━━━ Dataset entries ━━━
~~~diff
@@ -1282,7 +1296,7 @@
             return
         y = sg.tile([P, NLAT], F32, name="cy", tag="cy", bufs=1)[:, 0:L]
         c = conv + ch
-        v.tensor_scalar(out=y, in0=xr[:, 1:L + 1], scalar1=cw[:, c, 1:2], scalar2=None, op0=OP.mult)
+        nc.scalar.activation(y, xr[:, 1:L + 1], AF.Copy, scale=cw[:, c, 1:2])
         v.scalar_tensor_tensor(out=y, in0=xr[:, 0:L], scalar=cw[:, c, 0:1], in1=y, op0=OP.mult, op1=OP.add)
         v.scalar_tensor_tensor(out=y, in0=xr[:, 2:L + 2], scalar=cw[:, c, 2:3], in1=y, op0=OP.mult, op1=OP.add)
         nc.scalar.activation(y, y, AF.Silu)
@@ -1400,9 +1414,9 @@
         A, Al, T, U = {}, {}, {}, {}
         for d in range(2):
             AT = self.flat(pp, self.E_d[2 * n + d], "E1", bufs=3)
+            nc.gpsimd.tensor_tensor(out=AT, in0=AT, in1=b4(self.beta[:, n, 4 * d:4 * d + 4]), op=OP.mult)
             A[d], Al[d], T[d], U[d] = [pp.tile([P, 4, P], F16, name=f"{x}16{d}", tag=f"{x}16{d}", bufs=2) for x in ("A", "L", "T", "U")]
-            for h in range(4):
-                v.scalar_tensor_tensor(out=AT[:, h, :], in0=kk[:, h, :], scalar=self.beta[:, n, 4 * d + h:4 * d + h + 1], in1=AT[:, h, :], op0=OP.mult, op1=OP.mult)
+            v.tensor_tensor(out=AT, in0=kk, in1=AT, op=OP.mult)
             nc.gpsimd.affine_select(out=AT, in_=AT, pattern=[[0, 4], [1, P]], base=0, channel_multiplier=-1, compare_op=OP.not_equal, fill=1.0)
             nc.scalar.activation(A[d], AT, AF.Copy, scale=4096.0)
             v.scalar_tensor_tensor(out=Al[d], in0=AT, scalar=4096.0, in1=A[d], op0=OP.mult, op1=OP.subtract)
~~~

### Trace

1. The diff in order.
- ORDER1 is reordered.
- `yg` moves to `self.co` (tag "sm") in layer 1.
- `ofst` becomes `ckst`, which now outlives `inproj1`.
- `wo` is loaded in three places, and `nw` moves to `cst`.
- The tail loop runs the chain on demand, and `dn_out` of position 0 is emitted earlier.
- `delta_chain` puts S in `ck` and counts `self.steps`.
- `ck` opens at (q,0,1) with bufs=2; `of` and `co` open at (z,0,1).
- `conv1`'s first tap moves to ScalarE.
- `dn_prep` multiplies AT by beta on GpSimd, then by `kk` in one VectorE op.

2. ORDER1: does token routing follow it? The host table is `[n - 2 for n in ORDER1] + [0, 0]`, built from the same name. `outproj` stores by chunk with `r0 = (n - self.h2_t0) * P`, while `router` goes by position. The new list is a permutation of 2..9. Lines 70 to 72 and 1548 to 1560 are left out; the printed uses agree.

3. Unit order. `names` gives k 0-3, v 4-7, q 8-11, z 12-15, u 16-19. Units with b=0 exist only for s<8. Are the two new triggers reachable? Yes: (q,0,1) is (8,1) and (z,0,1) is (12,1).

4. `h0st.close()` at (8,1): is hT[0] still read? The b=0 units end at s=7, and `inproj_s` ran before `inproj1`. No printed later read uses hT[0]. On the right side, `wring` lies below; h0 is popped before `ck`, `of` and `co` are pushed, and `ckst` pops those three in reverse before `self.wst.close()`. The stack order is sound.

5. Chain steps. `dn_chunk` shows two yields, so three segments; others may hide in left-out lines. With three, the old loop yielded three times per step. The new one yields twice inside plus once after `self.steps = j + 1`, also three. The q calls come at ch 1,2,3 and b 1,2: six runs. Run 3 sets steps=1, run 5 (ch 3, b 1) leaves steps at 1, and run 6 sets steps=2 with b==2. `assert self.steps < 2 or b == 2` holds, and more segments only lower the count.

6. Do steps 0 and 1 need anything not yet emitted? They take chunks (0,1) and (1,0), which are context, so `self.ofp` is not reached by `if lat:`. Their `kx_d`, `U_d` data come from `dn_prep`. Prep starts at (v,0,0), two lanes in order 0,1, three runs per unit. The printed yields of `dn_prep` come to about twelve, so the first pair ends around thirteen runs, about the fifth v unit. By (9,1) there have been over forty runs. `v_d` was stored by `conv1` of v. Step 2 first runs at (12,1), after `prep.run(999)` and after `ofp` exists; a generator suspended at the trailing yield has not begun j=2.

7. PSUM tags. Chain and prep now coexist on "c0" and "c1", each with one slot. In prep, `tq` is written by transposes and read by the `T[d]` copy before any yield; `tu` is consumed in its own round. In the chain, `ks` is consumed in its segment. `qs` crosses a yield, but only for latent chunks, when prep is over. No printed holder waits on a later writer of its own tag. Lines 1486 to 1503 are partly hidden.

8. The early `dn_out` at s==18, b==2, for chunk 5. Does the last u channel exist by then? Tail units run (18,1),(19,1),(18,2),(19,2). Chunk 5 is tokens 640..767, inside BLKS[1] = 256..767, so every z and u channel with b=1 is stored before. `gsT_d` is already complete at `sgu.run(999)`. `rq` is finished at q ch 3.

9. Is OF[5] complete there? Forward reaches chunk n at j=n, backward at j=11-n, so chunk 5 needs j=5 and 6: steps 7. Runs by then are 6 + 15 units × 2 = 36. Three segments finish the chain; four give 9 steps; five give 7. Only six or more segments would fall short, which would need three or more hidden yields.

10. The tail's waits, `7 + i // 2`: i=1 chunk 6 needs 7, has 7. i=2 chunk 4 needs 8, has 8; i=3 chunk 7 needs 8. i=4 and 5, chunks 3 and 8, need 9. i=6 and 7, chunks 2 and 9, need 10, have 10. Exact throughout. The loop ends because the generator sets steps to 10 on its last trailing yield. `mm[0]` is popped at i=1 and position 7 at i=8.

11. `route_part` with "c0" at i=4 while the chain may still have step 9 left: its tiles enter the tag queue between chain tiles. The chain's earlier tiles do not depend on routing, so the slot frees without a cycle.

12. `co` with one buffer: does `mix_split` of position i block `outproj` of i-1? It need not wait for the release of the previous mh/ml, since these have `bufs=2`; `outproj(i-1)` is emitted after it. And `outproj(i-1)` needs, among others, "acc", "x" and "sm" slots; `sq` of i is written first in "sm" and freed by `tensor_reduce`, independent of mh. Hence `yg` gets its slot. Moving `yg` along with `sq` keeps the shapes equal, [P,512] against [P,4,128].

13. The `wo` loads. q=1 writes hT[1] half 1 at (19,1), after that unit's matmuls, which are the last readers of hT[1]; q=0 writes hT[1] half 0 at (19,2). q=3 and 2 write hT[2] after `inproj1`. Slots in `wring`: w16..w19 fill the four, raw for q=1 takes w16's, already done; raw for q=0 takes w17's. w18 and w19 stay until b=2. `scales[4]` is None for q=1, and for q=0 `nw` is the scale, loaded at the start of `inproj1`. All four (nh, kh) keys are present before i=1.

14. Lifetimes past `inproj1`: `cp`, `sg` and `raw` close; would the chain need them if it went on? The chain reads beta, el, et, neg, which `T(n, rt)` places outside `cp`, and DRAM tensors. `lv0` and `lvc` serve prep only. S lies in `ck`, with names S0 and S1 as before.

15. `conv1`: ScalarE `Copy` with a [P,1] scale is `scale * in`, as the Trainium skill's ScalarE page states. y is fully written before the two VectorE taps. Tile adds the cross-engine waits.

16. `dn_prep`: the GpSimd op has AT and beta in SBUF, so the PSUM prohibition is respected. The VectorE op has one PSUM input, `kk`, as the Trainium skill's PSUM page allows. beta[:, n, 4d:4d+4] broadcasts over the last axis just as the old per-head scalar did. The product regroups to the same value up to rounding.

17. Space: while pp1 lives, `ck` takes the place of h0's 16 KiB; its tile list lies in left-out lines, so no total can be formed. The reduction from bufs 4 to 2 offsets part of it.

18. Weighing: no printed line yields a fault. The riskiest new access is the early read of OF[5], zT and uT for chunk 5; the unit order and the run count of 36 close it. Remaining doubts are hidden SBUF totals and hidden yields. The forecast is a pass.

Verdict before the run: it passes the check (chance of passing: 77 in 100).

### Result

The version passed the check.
━━━
*How to complete this task:* Repeat, character for character, the lines of the material above from the line with "the cross-engine waits." through the line with "up to rounding.".

*Answer area:*
15. `conv1`: ScalarE `Copy` with a [P,1] scale is `scale * in`, as the Trainium skill's ScalarE page states. y is fully written before the two VectorE taps. Tile adds the cross-engine waits.

16. `dn_prep`: the GpSimd op has AT and beta in SBUF, so the PSUM prohibition is respected. The VectorE op has one PSUM input, `kk`, as the Trainium skill's PSUM page allows. beta[:, n, 4d:4d+4] broadcasts over the last axis just as the old per-head scalar did. The product regroups to the same value up to rounding.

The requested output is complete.